Exercise
Write each entry out again exactly, with nothing omitted.

--- START ---

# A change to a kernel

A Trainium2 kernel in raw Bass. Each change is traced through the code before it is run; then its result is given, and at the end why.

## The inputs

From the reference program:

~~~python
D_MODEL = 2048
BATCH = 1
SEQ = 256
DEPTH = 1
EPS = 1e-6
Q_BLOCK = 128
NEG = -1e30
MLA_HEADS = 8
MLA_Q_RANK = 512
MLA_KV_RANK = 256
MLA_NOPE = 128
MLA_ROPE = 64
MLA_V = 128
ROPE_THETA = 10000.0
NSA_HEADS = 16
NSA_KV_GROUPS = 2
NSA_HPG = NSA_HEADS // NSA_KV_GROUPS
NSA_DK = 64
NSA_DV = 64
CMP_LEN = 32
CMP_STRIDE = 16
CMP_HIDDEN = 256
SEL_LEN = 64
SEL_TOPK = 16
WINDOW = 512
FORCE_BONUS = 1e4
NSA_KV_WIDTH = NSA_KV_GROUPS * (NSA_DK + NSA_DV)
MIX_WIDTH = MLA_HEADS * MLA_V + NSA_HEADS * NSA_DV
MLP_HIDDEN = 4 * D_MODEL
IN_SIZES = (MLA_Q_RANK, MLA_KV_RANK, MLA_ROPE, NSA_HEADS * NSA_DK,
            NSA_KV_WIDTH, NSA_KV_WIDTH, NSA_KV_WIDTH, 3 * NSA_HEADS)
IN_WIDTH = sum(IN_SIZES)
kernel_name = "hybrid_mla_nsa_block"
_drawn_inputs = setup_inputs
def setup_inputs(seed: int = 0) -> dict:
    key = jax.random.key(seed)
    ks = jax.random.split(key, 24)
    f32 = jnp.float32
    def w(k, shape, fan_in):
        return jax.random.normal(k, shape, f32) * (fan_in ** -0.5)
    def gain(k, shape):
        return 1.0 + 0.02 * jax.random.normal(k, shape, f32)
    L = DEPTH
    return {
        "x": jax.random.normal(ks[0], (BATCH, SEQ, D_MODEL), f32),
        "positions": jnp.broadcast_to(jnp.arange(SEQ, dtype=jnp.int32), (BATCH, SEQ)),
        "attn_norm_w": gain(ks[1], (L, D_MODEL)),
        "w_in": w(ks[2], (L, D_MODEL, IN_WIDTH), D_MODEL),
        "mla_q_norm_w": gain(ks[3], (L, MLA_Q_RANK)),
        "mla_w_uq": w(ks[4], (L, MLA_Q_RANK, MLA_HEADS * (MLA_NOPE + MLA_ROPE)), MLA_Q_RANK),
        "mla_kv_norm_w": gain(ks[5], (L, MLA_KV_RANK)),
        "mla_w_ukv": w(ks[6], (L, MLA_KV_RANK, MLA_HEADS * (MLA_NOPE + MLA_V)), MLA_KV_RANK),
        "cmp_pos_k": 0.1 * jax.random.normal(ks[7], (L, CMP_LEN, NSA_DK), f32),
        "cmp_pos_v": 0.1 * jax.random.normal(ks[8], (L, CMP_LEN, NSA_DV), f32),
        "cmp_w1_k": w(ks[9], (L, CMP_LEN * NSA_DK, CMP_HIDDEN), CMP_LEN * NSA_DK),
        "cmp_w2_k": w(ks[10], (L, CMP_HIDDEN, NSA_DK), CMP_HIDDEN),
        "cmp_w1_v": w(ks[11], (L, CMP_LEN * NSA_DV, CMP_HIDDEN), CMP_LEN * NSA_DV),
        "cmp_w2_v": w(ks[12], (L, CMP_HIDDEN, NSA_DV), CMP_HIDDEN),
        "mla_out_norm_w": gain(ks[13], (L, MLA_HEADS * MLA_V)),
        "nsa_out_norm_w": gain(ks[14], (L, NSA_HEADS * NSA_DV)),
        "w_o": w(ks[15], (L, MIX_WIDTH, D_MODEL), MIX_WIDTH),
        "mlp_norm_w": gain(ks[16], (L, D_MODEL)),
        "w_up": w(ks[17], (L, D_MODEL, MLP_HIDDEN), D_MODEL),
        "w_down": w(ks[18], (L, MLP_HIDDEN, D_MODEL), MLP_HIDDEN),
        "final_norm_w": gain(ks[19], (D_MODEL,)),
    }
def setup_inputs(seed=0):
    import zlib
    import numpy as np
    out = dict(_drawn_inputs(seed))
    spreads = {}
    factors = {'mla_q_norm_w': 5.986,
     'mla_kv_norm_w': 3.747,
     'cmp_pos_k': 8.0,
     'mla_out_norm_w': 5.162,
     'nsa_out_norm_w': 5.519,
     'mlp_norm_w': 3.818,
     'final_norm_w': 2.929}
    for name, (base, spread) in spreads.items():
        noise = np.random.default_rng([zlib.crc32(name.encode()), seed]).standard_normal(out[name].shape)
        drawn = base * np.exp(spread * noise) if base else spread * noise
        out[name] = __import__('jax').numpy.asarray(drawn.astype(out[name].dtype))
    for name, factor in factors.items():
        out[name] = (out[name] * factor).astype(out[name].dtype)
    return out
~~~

--- END ---

Answer area
# A change to a kernel

A Trainium2 kernel in raw Bass. Each change is traced through the code before it is run; then its result is given, and at the end why.

## The inputs

From the reference program:

~~~python
D_MODEL = 2048
BATCH = 1
SEQ = 256
DEPTH = 1
EPS = 1e-6
Q_BLOCK = 128
NEG = -1e30
MLA_HEADS = 8
MLA_Q_RANK = 512
MLA_KV_RANK = 256
MLA_NOPE = 128
MLA_ROPE = 64
MLA_V = 128
ROPE_THETA = 10000.0
NSA_HEADS = 16
NSA_KV_GROUPS = 2
NSA_HPG = NSA_HEADS // NSA_KV_GROUPS
NSA_DK = 64
NSA_DV = 64
CMP_LEN = 32
CMP_STRIDE = 16
CMP_HIDDEN = 256
SEL_LEN = 64
SEL_TOPK = 16
WINDOW = 512
FORCE_BONUS = 1e4
NSA_KV_WIDTH = NSA_KV_GROUPS * (NSA_DK + NSA_DV)
MIX_WIDTH = MLA_HEADS * MLA_V + NSA_HEADS * NSA_DV
MLP_HIDDEN = 4 * D_MODEL
IN_SIZES = (MLA_Q_RANK, MLA_KV_RANK, MLA_ROPE, NSA_HEADS * NSA_DK,
            NSA_KV_WIDTH, NSA_KV_WIDTH, NSA_KV_WIDTH, 3 * NSA_HEADS)
IN_WIDTH = sum(IN_SIZES)
kernel_name = "hybrid_mla_nsa_block"
_drawn_inputs = setup_inputs
def setup_inputs(seed: int = 0) -> dict:
    key = jax.random.key(seed)
    ks = jax.random.split(key, 24)
    f32 = jnp.float32
    def w(k, shape, fan_in):
        return jax.random.normal(k, shape, f32) * (fan_in ** -0.5)
    def gain(k, shape):
        return 1.0 + 0.02 * jax.random.normal(k, shape, f32)
    L = DEPTH
    return {
        "x": jax.random.normal(ks[0], (BATCH, SEQ, D_MODEL), f32),
        "positions": jnp.broadcast_to(jnp.arange(SEQ, dtype=jnp.int32), (BATCH, SEQ)),
        "attn_norm_w": gain(ks[1], (L, D_MODEL)),
        "w_in": w(ks[2], (L, D_MODEL, IN_WIDTH), D_MODEL),
        "mla_q_norm_w": gain(ks[3], (L, MLA_Q_RANK)),
        "mla_w_uq": w(ks[4], (L, MLA_Q_RANK, MLA_HEADS * (MLA_NOPE + MLA_ROPE)), MLA_Q_RANK),
        "mla_kv_norm_w": gain(ks[5], (L, MLA_KV_RANK)),
        "mla_w_ukv": w(ks[6], (L, MLA_KV_RANK, MLA_HEADS * (MLA_NOPE + MLA_V)), MLA_KV_RANK),
        "cmp_pos_k": 0.1 * jax.random.normal(ks[7], (L, CMP_LEN, NSA_DK), f32),
        "cmp_pos_v": 0.1 * jax.random.normal(ks[8], (L, CMP_LEN, NSA_DV), f32),
        "cmp_w1_k": w(ks[9], (L, CMP_LEN * NSA_DK, CMP_HIDDEN), CMP_LEN * NSA_DK),
        "cmp_w2_k": w(ks[10], (L, CMP_HIDDEN, NSA_DK), CMP_HIDDEN),
        "cmp_w1_v": w(ks[11], (L, CMP_LEN * NSA_DV, CMP_HIDDEN), CMP_LEN * NSA_DV),
        "cmp_w2_v": w(ks[12], (L, CMP_HIDDEN, NSA_DV), CMP_HIDDEN),
        "mla_out_norm_w": gain(ks[13], (L, MLA_HEADS * MLA_V)),
        "nsa_out_norm_w": gain(ks[14], (L, NSA_HEADS * NSA_DV)),
        "w_o": w(ks[15], (L, MIX_WIDTH, D_MODEL), MIX_WIDTH),
        "mlp_norm_w": gain(ks[16], (L, D_MODEL)),
        "w_up": w(ks[17], (L, D_MODEL, MLP_HIDDEN), D_MODEL),
        "w_down": w(ks[18], (L, MLP_HIDDEN, D_MODEL), MLP_HIDDEN),
        "final_norm_w": gain(ks[19], (D_MODEL,)),
    }
def setup_inputs(seed=0):
    import zlib
    import numpy as np
    out = dict(_drawn_inputs(seed))
    spreads = {}
    factors = {'mla_q_norm_w': 5.986,
     'mla_kv_norm_w': 3.747,
     'cmp_pos_k': 8.0,
     'mla_out_norm_w': 5.162,
     'nsa_out_norm_w': 5.519,
     'mlp_norm_w': 3.818,
     'final_norm_w': 2.929}
    for name, (base, spread) in spreads.items():
        noise = np.random.default_rng([zlib.crc32(name.encode()), seed]).standard_normal(out[name].shape)
        drawn = base * np.exp(spread * noise) if base else spread * noise
        out[name] = __import__('jax').numpy.asarray(drawn.astype(out[name].dtype))
    for name, factor in factors.items():
        out[name] = (out[name] * factor).astype(out[name].dtype)
    return out
~~~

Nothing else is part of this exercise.